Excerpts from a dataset

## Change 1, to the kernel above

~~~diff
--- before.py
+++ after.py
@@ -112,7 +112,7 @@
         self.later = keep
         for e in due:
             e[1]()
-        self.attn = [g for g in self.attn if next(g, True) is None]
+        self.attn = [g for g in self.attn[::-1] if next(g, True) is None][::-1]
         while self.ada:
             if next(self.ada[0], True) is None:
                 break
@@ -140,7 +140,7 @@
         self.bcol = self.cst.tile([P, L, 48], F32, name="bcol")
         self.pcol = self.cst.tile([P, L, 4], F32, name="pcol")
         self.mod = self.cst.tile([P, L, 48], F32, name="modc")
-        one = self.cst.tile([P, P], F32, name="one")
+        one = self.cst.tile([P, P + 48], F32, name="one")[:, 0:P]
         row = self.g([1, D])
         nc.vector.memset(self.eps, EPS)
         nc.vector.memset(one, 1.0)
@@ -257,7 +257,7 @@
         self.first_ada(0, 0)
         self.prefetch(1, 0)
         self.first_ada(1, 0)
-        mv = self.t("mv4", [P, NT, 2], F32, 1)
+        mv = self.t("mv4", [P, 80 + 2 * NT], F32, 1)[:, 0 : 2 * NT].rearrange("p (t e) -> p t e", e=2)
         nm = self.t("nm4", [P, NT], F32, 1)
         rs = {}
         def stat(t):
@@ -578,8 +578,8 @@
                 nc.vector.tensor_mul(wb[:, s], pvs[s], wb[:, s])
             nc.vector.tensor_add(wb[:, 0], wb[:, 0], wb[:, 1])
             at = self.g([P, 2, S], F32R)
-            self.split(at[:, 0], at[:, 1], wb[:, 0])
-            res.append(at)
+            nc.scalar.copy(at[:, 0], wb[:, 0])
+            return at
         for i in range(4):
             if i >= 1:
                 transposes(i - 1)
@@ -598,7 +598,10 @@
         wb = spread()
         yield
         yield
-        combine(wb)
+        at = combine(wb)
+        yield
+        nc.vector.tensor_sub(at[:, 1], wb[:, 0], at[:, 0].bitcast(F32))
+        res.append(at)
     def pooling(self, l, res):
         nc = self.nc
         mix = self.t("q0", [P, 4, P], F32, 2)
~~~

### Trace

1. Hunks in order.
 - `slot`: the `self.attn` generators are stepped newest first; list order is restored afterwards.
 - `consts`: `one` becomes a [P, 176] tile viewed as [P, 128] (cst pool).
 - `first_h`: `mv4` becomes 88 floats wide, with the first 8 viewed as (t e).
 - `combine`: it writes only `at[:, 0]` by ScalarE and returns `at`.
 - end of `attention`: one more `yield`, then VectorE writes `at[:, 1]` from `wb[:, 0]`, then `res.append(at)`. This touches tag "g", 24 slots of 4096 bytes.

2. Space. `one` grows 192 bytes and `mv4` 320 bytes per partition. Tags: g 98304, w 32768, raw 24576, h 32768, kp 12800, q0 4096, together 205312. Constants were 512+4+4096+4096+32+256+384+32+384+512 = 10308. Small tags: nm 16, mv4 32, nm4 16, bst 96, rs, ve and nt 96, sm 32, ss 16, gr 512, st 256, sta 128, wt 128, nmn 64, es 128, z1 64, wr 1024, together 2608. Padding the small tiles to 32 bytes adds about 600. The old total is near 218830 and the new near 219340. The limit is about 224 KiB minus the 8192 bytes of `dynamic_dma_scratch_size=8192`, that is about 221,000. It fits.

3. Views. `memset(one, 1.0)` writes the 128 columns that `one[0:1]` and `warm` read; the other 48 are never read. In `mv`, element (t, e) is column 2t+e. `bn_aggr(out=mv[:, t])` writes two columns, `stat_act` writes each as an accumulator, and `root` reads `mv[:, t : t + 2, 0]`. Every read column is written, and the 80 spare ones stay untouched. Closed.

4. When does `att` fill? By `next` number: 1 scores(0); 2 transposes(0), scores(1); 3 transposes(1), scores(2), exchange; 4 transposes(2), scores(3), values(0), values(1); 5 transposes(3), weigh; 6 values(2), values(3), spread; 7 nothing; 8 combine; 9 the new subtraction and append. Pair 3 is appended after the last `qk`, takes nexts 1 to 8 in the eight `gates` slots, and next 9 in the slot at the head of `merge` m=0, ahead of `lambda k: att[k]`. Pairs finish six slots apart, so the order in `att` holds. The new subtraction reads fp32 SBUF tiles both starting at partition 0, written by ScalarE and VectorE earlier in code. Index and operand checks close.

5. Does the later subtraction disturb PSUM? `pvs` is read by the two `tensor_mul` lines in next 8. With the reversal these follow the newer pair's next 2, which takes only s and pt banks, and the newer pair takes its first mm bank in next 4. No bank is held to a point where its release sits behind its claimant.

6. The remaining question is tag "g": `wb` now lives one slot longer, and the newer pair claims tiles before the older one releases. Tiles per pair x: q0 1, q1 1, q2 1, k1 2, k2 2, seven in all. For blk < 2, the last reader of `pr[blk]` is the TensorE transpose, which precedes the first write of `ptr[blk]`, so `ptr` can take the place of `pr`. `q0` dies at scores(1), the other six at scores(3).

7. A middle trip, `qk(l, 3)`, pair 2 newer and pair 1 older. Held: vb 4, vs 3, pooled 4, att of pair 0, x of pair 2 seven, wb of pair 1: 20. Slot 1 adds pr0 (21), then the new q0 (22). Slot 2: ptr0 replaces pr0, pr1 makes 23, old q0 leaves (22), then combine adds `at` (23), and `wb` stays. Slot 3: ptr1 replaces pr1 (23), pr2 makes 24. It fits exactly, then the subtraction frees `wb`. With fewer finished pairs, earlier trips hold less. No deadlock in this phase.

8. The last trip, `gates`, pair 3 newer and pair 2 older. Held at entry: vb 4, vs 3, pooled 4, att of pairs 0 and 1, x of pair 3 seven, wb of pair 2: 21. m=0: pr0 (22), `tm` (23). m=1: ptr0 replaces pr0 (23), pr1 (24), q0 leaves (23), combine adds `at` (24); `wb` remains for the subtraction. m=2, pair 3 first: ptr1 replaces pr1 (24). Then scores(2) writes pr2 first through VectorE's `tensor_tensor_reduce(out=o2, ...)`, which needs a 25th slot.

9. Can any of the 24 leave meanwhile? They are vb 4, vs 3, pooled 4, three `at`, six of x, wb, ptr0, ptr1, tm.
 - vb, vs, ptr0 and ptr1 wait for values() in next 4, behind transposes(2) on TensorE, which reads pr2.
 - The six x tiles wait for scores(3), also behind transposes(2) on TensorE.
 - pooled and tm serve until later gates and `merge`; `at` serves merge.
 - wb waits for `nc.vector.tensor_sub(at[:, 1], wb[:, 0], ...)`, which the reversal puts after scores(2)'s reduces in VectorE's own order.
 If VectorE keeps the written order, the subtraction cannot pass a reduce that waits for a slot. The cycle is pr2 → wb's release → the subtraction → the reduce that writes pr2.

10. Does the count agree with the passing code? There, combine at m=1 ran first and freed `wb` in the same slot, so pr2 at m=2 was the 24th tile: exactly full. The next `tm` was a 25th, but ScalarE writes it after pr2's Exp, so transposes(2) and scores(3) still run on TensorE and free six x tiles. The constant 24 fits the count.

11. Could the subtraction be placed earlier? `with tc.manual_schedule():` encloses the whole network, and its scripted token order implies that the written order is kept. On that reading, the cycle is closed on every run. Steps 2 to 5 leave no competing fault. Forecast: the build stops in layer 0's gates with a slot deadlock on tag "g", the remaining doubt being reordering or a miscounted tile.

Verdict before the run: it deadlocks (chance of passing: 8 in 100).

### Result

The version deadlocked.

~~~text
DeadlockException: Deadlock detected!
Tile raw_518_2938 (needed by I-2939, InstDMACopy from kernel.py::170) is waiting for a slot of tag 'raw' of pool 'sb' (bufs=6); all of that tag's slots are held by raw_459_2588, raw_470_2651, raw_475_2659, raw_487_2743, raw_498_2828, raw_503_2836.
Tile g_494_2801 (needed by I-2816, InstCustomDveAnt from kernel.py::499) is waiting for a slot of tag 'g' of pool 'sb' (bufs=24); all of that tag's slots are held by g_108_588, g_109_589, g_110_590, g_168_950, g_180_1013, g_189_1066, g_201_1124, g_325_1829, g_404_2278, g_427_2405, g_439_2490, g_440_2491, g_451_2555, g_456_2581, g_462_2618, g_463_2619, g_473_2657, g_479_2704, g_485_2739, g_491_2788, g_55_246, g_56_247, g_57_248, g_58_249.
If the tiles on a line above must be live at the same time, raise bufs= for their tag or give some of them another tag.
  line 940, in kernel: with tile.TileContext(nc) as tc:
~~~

ASSIGNMENT |
From the line holding "11. Could the" to the line holding "Tile g_494_2801 (needed", inclusive, restate each line above exactly as written.

ANSWER TO THIS EXERCISE |
11. Could the subtraction be placed earlier? `with tc.manual_schedule():` encloses the whole network, and its scripted token order implies that the written order is kept. On that reading, the cycle is closed on every run. Steps 2 to 5 leave no competing fault. Forecast: the build stops in layer 0's gates with a slot deadlock on tag "g", the remaining doubt being reordering or a miscounted tile.

Verdict before the run: it deadlocks (chance of passing: 8 in 100).

### Result

The version deadlocked.

~~~text
DeadlockException: Deadlock detected!
Tile raw_518_2938 (needed by I-2939, InstDMACopy from kernel.py::170) is waiting for a slot of tag 'raw' of pool 'sb' (bufs=6); all of that tag's slots are held by raw_459_2588, raw_470_2651, raw_475_2659, raw_487_2743, raw_498_2828, raw_503_2836.
Tile g_494_2801 (needed by I-2816, InstCustomDveAnt from kernel.py::499) is waiting for a slot of tag 'g' of pool 'sb' (bufs=24); all of that tag's slots are held by g_108_588, g_109_589, g_110_590, g_168_950, g_180_1013, g_189_1066, g_201_1124, g_325_1829, g_404_2278, g_427_2405, g_439_2490, g_440_2491, g_451_2555, g_456_2581, g_462_2618, g_463_2619, g_473_2657, g_479_2704, g_485_2739, g_491_2788, g_55_246, g_56_247, g_57_248, g_58_249.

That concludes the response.